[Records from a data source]

Start of Block

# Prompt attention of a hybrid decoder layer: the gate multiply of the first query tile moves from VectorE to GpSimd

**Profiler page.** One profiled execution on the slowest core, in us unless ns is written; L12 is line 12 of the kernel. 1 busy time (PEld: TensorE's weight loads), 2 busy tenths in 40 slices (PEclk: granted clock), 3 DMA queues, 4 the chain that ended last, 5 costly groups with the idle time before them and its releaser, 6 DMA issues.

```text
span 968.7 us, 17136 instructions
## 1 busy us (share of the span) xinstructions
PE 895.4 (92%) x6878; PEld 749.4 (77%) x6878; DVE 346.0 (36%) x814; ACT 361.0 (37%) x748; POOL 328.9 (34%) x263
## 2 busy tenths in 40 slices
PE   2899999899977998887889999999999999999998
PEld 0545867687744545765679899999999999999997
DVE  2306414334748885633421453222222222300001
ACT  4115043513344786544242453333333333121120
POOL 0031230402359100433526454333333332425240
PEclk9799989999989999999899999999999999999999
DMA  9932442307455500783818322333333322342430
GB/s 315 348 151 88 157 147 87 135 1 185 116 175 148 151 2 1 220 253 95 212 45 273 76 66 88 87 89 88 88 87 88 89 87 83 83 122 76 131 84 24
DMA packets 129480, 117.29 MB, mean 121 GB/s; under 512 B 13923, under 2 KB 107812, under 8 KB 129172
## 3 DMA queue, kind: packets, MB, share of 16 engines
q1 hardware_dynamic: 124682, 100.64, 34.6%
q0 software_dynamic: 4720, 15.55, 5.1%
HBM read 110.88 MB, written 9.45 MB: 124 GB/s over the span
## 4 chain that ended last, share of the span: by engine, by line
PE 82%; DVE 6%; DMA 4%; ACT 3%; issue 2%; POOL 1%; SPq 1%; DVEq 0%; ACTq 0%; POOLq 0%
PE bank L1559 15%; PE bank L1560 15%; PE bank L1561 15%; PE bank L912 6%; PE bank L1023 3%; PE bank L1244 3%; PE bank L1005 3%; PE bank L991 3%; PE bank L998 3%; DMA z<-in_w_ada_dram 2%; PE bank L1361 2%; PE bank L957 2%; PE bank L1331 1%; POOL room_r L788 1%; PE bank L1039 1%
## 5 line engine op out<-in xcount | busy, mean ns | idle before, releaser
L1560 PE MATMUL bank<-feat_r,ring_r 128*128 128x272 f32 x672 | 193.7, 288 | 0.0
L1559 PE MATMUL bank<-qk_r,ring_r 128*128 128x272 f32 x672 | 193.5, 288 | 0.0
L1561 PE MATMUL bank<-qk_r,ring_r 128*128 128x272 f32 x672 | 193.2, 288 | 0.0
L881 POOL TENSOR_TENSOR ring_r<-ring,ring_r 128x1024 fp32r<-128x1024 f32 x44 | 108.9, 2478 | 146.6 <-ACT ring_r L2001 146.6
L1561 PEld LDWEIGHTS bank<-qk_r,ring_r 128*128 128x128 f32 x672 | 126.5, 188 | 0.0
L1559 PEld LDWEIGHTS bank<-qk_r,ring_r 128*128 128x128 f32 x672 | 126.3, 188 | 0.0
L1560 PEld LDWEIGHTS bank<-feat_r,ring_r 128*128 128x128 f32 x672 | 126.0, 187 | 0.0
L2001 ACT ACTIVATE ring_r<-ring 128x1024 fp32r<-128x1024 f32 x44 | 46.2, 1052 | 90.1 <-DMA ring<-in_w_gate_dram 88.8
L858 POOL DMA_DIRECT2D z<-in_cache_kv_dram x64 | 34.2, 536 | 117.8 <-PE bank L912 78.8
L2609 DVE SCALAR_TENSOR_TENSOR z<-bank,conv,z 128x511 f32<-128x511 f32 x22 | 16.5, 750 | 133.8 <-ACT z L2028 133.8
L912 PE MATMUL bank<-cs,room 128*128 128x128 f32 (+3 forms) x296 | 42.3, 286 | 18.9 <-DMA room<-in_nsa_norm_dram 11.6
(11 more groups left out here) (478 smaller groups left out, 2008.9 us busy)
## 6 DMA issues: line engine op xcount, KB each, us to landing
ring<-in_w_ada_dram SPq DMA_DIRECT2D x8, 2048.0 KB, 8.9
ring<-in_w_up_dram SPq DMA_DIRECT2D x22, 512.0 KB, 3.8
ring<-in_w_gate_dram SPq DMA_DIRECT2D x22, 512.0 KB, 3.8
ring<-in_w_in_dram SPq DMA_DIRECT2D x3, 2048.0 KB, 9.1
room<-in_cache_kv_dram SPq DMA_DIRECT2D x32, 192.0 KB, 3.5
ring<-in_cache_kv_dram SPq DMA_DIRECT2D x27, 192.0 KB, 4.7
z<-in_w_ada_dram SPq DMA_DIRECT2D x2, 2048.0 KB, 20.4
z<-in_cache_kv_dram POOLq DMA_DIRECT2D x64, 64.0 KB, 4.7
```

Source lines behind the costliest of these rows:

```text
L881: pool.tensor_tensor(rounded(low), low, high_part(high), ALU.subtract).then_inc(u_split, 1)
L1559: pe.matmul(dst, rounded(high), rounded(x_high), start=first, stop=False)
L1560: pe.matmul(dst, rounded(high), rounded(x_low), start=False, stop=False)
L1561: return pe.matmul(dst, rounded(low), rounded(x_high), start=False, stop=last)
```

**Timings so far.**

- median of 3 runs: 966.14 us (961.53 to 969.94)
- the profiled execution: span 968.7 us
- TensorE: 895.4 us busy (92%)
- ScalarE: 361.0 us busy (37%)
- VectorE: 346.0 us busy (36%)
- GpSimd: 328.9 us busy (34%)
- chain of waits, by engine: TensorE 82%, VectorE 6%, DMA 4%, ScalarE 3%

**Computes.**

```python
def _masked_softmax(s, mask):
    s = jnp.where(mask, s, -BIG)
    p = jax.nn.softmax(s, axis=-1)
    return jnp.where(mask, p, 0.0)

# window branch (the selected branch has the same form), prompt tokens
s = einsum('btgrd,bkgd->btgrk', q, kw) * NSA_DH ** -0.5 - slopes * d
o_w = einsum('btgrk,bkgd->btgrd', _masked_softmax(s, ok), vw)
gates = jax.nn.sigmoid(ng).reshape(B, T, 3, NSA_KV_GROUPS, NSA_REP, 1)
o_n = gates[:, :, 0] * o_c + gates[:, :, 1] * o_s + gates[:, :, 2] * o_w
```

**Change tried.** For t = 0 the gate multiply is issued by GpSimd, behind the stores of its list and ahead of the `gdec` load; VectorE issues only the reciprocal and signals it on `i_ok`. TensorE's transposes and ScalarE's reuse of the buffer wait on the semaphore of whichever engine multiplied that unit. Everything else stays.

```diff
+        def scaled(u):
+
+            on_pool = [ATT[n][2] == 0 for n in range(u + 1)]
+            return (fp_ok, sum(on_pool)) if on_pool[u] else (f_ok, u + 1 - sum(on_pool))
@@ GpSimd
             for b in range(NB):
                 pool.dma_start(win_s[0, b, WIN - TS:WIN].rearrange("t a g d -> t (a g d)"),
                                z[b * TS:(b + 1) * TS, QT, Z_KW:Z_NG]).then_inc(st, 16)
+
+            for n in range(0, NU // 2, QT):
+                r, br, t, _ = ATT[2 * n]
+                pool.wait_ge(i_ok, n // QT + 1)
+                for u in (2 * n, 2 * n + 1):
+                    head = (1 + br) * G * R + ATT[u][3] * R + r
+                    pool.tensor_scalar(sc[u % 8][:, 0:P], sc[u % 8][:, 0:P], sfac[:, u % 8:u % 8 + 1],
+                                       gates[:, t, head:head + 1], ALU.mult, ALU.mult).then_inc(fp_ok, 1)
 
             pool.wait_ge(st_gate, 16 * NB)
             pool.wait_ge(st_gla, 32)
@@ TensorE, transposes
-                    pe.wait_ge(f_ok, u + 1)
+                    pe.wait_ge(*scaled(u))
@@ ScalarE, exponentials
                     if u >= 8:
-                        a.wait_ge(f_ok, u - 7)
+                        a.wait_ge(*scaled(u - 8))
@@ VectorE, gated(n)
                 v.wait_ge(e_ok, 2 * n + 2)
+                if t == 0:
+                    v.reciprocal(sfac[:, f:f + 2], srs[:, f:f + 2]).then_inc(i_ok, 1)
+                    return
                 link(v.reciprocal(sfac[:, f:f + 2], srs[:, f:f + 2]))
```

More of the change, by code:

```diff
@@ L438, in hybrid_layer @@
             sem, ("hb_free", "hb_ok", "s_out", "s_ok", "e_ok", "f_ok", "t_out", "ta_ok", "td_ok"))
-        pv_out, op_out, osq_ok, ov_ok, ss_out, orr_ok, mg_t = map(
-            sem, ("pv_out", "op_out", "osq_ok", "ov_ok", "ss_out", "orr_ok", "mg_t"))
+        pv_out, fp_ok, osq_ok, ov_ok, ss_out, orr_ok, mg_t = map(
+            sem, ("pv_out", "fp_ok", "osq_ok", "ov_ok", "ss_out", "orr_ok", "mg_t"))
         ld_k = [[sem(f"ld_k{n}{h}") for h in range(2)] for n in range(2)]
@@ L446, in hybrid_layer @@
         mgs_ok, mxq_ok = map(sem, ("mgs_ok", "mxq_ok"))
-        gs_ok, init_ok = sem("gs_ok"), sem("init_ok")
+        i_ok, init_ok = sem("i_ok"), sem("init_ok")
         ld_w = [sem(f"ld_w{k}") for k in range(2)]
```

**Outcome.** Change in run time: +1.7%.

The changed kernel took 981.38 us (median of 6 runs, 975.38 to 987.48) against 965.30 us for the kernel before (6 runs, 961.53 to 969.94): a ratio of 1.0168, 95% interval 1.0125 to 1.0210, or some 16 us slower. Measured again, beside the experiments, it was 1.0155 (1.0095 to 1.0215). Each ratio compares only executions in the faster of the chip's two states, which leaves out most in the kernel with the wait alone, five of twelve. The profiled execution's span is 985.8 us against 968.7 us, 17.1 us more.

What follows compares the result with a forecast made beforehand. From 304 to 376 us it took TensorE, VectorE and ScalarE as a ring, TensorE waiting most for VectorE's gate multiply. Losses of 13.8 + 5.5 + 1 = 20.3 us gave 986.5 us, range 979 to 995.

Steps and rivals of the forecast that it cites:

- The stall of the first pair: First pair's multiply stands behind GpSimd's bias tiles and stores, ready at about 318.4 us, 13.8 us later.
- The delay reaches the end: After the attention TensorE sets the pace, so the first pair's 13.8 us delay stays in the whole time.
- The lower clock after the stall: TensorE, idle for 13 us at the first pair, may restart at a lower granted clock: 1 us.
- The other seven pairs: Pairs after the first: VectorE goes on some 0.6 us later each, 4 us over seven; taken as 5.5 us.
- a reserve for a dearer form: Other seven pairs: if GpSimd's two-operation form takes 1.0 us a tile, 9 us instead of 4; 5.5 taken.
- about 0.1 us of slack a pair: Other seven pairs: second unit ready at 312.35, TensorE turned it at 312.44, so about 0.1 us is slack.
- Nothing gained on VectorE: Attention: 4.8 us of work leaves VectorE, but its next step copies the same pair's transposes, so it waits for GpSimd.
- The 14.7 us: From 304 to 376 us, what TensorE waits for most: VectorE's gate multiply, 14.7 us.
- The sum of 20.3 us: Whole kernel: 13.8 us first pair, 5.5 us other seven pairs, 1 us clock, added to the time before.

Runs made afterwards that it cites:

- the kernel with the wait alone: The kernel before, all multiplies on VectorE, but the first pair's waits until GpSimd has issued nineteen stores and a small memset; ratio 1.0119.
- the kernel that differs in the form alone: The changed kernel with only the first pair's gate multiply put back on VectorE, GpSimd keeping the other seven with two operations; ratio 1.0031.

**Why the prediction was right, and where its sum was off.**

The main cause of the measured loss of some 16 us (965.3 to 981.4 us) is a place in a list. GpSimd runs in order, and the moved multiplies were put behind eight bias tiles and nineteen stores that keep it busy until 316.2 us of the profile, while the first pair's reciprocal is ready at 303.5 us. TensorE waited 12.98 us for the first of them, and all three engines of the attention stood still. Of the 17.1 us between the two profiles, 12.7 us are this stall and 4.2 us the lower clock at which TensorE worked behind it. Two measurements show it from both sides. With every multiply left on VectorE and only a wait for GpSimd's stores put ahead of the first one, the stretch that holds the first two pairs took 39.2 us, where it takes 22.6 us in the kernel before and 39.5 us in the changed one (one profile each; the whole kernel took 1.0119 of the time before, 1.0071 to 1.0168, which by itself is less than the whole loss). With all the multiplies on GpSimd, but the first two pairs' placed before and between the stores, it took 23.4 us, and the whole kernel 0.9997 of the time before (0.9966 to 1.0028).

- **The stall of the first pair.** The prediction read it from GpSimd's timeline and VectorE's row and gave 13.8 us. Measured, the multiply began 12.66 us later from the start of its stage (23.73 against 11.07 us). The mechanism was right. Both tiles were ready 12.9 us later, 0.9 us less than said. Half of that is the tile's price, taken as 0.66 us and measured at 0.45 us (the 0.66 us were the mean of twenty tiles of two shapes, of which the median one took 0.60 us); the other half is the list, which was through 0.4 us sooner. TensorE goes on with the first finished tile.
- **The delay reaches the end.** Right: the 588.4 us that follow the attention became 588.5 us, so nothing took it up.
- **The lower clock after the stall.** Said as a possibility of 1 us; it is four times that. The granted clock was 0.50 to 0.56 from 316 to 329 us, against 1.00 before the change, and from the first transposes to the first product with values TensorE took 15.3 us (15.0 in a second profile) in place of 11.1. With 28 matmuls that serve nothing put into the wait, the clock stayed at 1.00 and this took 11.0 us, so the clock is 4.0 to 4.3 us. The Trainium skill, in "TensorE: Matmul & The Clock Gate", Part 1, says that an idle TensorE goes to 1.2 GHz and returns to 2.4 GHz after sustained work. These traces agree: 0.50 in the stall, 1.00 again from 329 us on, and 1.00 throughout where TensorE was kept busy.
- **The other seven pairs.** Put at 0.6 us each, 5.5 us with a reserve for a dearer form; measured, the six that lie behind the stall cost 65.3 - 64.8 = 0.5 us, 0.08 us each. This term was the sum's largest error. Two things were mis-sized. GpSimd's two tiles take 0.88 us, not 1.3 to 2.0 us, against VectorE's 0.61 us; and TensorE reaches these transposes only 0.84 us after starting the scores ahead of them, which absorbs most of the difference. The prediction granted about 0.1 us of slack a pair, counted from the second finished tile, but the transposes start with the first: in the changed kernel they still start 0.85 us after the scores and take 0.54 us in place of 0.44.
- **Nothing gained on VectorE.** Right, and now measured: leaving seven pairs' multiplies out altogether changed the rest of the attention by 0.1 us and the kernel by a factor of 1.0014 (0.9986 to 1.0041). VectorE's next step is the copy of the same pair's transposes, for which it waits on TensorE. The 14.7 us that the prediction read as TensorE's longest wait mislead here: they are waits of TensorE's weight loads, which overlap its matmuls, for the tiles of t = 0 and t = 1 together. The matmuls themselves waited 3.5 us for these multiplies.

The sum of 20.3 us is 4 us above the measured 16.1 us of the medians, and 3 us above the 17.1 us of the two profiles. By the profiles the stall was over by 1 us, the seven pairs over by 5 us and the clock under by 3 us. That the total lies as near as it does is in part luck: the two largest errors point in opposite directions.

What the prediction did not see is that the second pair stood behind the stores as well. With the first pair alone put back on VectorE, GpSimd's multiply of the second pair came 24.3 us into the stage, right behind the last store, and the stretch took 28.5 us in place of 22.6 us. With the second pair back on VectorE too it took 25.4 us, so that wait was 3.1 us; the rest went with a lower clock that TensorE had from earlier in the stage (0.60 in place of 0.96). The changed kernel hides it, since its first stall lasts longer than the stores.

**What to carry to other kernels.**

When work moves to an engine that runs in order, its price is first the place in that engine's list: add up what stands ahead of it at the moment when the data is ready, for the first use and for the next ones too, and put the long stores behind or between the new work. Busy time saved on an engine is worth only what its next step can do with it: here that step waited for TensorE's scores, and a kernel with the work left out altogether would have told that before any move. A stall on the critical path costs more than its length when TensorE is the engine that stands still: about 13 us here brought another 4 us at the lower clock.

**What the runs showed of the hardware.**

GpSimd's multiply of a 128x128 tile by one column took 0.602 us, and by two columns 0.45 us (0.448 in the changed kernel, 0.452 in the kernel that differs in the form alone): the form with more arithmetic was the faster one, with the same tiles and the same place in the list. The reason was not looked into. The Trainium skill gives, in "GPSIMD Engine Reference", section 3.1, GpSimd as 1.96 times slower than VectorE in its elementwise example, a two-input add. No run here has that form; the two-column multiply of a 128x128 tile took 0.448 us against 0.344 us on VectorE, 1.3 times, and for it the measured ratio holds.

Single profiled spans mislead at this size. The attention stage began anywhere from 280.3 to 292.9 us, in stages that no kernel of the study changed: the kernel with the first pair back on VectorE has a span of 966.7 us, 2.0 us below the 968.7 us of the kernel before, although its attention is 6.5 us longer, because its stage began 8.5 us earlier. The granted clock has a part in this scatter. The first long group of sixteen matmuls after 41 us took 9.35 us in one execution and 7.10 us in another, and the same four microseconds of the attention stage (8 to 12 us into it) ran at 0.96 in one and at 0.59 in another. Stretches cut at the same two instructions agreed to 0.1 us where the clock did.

End of Block

**Directions**
Gather each line in the data that holds the string "profiled".

**Solution for this exercise**
**Profiler page.** One profiled execution on the slowest core, in us unless ns is written; L12 is line 12 of the kernel. 1 busy time (PEld: TensorE's weight loads), 2 busy tenths in 40 slices (PEclk: granted clock), 3 DMA queues, 4 the chain that ended last, 5 costly groups with the idle time before them and its releaser, 6 DMA issues.
- the profiled execution: span 968.7 us
The changed kernel took 981.38 us (median of 6 runs, 975.38 to 987.48) against 965.30 us for the kernel before (6 runs, 961.53 to 969.94): a ratio of 1.0168, 95% interval 1.0125 to 1.0210, or some 16 us slower. Measured again, beside the experiments, it was 1.0155 (1.0095 to 1.0215). Each ratio compares only executions in the faster of the chip's two states, which leaves out most in the kernel with the wait alone, five of twelve. The profiled execution's span is 985.8 us against 968.7 us, 17.1 us more.
Single profiled spans mislead at this size. The attention stage began anywhere from 280.3 to 292.9 us, in stages that no kernel of the study changed: the kernel with the first pair back on VectorE has a span of 966.7 us, 2.0 us below the 968.7 us of the kernel before, although its attention is 6.5 us longer, because its stage began 8.5 us earlier. The granted clock has a part in this scatter. The first long group of sixteen matmuls after 41 us took 9.35 us in one execution and 7.10 us in another, and the same four microseconds of the attention stage (8 to 12 us into it) ran at 0.96 in one and at 0.59 in another. Stretches cut at the same two instructions agreed to 0.1 us where the clock did.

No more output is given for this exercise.